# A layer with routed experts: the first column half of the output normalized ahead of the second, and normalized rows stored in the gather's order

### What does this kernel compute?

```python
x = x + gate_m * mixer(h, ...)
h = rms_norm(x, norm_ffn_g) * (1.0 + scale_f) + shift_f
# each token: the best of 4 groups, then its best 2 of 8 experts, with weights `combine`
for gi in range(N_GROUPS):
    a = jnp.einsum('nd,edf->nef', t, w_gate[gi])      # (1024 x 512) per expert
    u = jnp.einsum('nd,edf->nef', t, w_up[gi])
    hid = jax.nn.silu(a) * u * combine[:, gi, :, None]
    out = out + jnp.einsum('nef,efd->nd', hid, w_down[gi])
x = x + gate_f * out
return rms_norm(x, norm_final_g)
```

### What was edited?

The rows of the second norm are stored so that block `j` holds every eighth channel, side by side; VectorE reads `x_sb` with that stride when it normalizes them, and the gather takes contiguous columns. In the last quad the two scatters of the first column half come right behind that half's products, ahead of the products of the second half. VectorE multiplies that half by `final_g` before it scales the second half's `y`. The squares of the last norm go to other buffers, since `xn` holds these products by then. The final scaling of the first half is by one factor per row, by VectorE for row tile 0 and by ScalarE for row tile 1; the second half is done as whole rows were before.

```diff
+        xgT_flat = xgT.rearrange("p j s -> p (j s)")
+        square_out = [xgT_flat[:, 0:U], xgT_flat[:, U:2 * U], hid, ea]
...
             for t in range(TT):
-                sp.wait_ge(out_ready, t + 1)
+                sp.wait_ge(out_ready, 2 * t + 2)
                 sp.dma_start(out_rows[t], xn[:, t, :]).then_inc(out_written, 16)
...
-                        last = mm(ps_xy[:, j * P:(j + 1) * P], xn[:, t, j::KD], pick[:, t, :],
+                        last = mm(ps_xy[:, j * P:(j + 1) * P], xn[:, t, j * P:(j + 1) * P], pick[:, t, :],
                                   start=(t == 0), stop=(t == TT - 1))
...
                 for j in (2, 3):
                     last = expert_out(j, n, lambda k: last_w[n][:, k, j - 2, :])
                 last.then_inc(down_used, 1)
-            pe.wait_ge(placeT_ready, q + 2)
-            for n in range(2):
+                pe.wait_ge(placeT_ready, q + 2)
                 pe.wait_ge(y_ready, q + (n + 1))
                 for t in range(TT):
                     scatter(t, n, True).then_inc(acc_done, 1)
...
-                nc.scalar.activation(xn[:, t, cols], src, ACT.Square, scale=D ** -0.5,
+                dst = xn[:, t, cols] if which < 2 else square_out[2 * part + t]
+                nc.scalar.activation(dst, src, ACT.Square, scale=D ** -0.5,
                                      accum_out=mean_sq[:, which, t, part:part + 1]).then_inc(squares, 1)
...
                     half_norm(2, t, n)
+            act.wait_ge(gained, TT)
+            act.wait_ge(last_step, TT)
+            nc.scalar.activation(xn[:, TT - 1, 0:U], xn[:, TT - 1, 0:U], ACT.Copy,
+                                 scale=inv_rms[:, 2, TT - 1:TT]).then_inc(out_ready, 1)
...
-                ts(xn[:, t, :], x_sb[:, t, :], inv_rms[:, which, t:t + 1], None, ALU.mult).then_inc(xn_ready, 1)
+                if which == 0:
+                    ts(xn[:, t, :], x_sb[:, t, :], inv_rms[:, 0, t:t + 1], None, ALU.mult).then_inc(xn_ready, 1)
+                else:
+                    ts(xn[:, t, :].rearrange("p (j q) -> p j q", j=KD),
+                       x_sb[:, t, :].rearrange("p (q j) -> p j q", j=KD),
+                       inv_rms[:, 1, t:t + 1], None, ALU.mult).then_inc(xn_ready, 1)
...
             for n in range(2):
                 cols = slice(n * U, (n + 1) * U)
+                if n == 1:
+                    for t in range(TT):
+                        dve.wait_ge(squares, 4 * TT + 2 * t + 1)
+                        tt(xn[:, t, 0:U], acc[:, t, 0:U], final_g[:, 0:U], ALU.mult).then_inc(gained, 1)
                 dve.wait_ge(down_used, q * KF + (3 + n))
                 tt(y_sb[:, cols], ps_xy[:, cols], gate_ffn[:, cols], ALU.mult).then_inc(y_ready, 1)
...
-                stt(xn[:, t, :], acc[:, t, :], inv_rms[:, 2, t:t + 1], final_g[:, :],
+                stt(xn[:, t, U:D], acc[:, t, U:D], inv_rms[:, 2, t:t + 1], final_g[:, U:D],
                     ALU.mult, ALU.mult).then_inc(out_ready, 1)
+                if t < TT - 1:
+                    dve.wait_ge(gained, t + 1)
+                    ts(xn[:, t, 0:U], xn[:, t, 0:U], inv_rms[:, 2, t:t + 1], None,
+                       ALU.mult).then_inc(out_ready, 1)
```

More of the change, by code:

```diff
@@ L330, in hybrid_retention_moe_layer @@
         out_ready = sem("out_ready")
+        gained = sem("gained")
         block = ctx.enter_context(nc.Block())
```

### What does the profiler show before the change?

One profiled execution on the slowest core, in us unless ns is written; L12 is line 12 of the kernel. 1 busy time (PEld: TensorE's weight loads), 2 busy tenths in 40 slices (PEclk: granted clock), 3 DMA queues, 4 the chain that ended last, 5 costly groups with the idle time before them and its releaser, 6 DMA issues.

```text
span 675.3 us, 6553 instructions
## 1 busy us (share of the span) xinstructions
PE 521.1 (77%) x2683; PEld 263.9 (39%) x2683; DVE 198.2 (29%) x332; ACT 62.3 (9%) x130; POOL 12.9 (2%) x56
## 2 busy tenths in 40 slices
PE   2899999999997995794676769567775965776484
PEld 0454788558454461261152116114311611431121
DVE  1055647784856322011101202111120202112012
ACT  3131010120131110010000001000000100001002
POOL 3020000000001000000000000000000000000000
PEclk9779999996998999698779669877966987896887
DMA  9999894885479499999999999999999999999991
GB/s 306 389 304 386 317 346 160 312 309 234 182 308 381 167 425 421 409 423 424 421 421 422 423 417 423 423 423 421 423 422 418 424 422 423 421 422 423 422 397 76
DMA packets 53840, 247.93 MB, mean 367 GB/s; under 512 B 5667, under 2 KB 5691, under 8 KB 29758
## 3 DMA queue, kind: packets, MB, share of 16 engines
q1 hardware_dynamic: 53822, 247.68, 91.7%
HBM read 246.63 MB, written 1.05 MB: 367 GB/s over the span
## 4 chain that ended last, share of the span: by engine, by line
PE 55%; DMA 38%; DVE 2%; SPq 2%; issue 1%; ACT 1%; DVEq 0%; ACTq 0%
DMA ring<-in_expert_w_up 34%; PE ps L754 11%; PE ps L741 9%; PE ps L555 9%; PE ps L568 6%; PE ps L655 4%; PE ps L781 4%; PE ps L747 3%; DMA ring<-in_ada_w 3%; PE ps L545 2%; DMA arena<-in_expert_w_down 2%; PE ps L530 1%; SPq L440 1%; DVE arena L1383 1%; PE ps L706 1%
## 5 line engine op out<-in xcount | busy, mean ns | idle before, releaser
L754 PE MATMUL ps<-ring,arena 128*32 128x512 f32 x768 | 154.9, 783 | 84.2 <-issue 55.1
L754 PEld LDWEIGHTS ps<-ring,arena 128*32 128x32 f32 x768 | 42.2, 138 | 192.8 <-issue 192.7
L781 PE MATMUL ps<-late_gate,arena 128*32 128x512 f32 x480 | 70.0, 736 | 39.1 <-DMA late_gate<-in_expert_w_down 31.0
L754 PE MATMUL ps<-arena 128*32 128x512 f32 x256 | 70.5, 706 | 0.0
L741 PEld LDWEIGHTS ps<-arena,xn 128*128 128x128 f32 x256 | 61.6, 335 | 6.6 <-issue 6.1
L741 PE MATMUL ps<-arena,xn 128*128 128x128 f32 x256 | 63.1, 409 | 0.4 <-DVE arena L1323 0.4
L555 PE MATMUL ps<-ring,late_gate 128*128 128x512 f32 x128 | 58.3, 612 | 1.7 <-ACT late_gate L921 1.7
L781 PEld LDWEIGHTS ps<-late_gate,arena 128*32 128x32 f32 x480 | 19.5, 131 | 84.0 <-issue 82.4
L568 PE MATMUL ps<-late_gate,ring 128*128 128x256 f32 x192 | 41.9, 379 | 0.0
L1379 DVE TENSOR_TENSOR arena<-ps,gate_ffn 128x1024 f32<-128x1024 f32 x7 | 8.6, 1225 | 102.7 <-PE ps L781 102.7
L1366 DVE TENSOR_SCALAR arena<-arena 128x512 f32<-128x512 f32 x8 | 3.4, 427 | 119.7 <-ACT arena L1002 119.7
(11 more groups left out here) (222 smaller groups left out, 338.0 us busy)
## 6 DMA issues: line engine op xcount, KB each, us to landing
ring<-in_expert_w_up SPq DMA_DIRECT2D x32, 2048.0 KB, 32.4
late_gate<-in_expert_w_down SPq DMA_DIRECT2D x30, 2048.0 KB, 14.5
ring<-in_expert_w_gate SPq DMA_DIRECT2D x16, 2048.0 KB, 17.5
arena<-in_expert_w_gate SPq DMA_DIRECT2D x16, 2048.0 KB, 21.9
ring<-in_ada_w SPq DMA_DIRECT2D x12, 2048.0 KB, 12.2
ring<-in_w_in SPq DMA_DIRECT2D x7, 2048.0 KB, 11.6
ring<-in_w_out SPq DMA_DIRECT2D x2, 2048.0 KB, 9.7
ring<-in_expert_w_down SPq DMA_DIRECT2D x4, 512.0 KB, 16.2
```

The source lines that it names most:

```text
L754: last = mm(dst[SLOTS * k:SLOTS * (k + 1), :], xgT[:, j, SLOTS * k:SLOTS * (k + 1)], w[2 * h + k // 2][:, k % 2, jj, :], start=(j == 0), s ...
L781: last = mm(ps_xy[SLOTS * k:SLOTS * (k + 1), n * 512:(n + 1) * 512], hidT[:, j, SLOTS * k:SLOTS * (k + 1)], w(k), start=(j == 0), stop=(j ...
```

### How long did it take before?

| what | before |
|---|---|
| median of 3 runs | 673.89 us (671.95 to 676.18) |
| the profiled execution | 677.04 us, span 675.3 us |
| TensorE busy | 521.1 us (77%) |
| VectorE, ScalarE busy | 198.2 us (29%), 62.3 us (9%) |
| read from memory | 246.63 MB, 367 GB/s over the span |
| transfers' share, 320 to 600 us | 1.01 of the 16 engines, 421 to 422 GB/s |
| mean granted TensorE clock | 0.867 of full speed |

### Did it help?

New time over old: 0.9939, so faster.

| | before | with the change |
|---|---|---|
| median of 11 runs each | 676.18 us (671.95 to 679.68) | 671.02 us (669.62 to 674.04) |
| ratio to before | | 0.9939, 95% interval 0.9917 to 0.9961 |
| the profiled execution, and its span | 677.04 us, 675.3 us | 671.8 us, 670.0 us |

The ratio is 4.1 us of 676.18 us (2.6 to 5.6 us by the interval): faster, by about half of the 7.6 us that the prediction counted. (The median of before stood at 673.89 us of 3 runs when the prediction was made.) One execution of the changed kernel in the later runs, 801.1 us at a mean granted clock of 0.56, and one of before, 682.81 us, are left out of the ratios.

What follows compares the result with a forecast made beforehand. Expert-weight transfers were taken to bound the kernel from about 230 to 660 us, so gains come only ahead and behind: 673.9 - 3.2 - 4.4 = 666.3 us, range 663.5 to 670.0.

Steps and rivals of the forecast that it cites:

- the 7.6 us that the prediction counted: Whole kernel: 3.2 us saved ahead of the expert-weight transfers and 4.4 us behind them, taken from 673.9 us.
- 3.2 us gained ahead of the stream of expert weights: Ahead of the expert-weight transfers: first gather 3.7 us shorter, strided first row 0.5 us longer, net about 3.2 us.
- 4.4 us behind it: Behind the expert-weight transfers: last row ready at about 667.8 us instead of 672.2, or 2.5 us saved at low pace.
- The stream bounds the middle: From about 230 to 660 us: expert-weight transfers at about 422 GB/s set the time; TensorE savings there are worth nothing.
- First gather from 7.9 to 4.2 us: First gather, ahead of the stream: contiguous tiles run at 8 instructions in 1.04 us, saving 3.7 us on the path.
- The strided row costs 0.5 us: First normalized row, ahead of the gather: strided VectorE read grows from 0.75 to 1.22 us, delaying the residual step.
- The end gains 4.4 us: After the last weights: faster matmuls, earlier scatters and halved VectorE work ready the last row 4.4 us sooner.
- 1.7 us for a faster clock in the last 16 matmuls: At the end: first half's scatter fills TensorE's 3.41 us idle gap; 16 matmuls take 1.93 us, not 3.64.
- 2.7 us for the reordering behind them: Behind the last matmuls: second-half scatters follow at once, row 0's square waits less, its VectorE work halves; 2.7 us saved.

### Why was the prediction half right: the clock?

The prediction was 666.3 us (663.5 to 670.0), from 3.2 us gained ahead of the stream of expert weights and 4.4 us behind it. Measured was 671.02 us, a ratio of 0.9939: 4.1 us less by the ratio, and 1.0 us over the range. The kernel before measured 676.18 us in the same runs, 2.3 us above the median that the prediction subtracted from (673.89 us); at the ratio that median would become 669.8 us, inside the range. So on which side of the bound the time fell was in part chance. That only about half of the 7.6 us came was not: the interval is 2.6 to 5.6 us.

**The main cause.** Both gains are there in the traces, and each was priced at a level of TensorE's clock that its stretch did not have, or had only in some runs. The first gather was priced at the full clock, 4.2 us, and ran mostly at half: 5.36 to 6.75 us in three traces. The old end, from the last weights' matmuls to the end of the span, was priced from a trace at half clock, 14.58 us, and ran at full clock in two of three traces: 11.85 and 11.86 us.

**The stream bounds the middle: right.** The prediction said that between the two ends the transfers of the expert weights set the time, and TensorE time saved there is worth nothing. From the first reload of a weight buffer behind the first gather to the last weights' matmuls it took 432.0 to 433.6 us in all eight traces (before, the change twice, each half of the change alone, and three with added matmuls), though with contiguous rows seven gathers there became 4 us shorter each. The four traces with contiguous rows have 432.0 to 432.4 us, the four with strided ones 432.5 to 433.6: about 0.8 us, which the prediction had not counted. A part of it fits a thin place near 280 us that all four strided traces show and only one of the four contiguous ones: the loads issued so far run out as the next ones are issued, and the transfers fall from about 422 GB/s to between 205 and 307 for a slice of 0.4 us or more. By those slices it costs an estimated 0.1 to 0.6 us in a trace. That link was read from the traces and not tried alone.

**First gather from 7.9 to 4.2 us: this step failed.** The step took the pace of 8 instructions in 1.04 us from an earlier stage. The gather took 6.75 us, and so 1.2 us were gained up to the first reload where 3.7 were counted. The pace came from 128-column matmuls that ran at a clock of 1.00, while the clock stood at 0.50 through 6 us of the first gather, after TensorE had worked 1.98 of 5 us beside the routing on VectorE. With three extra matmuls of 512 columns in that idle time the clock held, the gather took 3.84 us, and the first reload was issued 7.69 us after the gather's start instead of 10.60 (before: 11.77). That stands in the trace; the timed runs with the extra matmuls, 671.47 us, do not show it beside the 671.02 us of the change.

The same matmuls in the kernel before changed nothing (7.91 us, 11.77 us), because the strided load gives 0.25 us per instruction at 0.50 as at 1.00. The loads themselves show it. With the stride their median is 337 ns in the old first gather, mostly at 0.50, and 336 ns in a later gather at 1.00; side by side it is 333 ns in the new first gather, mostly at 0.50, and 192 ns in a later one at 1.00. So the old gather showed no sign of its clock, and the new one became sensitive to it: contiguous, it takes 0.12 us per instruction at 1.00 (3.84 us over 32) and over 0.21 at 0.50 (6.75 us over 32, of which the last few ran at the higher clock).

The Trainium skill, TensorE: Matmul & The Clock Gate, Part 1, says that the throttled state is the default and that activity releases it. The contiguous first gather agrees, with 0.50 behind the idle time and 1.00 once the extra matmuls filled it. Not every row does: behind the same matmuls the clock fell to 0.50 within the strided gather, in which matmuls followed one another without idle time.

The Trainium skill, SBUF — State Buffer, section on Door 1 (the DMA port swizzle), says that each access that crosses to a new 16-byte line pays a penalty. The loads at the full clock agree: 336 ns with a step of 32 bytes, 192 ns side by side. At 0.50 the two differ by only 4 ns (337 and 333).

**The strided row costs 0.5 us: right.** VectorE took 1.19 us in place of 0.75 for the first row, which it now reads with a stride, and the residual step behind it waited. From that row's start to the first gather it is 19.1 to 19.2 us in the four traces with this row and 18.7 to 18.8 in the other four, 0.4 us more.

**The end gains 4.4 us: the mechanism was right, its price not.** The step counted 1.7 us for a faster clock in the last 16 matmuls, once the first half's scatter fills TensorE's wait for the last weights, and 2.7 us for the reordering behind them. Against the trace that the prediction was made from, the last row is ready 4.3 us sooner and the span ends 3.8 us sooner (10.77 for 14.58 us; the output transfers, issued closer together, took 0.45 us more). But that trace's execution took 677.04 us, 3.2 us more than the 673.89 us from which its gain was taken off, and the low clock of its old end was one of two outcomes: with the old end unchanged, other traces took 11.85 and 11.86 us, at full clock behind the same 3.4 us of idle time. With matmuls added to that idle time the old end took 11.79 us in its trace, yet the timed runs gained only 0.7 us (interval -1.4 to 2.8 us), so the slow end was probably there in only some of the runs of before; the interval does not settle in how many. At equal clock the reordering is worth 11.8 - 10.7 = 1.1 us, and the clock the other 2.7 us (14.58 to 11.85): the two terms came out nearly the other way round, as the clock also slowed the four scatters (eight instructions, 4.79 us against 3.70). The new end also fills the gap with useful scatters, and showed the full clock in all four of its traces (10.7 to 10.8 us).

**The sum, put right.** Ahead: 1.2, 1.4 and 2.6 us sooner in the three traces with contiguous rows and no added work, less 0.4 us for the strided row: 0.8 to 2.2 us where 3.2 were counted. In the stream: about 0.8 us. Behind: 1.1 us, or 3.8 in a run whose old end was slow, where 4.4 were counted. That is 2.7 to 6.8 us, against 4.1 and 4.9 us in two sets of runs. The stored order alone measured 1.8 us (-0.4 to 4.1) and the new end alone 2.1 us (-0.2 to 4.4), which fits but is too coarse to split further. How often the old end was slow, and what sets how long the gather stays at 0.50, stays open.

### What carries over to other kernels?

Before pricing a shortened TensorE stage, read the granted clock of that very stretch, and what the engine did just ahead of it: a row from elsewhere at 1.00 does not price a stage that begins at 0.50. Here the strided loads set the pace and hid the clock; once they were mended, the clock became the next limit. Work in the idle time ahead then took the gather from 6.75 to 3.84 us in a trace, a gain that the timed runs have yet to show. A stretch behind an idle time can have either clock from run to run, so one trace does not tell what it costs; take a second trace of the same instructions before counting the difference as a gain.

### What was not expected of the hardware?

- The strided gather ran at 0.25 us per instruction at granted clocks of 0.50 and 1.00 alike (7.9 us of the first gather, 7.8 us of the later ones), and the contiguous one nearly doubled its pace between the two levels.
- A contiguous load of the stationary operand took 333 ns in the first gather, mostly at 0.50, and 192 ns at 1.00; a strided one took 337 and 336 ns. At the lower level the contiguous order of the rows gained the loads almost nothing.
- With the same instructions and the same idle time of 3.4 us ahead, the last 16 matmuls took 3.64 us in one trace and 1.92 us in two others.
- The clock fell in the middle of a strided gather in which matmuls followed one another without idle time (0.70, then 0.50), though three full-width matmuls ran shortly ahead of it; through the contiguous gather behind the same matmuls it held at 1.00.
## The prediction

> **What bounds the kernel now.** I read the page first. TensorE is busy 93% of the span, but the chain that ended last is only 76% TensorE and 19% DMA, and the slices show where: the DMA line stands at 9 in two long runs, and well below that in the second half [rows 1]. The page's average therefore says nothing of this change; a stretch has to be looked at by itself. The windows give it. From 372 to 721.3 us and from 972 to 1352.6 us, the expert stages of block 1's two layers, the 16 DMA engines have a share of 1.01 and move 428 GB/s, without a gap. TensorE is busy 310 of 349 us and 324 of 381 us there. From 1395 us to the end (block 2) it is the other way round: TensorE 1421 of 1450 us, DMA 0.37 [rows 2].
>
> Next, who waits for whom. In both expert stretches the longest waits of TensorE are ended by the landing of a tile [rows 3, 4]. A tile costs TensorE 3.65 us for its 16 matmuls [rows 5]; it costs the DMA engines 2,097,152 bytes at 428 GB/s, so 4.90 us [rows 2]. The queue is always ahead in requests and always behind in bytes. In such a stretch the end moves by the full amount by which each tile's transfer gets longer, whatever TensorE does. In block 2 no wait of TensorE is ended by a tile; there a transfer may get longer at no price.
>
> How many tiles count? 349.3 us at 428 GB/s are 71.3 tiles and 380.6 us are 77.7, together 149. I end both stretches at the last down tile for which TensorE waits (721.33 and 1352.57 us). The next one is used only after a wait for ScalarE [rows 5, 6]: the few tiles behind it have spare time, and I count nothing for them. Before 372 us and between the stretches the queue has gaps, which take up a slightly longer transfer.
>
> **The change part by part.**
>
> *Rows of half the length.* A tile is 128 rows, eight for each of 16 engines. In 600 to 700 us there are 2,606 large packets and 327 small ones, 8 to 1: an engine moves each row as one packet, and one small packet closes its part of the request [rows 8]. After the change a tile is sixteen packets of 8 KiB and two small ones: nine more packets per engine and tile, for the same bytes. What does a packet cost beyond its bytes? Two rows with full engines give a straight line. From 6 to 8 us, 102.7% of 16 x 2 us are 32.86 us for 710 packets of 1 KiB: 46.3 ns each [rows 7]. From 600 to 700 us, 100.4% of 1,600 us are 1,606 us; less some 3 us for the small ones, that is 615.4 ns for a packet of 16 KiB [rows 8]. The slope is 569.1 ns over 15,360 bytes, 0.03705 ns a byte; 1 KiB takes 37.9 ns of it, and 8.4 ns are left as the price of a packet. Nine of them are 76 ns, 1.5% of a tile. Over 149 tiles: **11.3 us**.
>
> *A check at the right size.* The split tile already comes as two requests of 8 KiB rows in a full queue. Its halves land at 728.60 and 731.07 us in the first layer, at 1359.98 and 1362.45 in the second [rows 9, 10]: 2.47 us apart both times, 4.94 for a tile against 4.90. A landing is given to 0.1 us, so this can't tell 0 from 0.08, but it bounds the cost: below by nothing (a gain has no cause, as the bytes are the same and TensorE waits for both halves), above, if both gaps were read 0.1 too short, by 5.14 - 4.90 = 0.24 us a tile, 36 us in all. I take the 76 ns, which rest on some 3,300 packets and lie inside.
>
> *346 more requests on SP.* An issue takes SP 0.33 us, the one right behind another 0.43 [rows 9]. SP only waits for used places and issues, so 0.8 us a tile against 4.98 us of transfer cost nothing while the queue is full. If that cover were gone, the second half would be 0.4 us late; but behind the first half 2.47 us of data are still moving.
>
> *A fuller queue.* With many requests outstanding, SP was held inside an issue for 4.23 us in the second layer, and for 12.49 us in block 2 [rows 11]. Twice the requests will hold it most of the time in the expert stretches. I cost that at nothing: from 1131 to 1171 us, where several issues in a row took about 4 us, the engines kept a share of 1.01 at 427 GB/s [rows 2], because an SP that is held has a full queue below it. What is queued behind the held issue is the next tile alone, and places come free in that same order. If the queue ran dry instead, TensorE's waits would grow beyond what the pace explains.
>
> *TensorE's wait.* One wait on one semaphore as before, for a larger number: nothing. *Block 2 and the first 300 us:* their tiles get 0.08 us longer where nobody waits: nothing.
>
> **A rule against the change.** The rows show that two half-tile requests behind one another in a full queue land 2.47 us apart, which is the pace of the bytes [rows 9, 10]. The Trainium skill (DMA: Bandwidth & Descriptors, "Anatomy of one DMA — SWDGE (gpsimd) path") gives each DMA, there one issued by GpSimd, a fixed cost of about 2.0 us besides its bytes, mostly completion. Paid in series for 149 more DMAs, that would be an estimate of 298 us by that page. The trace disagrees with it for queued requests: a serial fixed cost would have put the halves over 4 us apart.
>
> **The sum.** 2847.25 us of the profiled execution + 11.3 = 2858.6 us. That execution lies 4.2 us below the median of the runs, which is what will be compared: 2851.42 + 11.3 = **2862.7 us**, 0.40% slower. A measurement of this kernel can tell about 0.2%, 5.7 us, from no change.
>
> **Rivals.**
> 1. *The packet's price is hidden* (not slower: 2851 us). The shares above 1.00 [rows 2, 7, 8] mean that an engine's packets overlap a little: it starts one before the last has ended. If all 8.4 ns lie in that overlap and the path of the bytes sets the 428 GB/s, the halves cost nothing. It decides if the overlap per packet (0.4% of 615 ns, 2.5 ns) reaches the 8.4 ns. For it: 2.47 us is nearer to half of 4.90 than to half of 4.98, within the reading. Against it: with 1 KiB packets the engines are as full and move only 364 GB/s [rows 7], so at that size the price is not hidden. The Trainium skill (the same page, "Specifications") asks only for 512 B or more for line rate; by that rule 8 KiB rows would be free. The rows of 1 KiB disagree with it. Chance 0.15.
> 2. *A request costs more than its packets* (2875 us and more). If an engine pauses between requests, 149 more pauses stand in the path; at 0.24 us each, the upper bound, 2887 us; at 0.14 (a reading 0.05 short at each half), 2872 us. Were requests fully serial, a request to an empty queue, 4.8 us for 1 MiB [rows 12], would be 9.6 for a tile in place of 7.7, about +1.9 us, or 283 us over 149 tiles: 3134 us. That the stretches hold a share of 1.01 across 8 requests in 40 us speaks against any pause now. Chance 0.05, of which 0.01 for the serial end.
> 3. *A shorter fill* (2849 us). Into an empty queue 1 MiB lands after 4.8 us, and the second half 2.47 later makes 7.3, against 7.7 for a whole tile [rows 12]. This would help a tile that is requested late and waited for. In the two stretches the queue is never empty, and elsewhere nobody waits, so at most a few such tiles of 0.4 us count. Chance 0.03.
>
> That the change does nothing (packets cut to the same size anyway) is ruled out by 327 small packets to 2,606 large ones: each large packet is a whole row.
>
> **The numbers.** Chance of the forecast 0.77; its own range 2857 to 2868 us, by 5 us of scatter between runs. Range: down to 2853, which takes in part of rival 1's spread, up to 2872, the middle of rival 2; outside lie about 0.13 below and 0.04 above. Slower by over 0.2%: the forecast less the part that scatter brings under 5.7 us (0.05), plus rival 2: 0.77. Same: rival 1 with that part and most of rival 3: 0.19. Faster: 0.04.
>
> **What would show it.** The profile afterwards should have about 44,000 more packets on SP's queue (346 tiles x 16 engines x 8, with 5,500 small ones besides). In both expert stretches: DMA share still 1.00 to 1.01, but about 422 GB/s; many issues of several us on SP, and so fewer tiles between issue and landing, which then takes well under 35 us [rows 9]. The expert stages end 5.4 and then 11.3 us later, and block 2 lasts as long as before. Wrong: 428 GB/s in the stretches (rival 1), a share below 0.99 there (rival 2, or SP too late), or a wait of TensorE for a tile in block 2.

━━━━━━━━

▶ _WORK TASK_
Using the listing above, locate the lines that hold "rearrange" and copy each one.

▶ _ANSWER SPACE_
+        xgT_flat = xgT.rearrange("p j s -> p (j s)")
+                    ts(xn[:, t, :].rearrange("p (j q) -> p j q", j=KD),
+                       x_sb[:, t, :].rearrange("p (q j) -> p j q", j=KD),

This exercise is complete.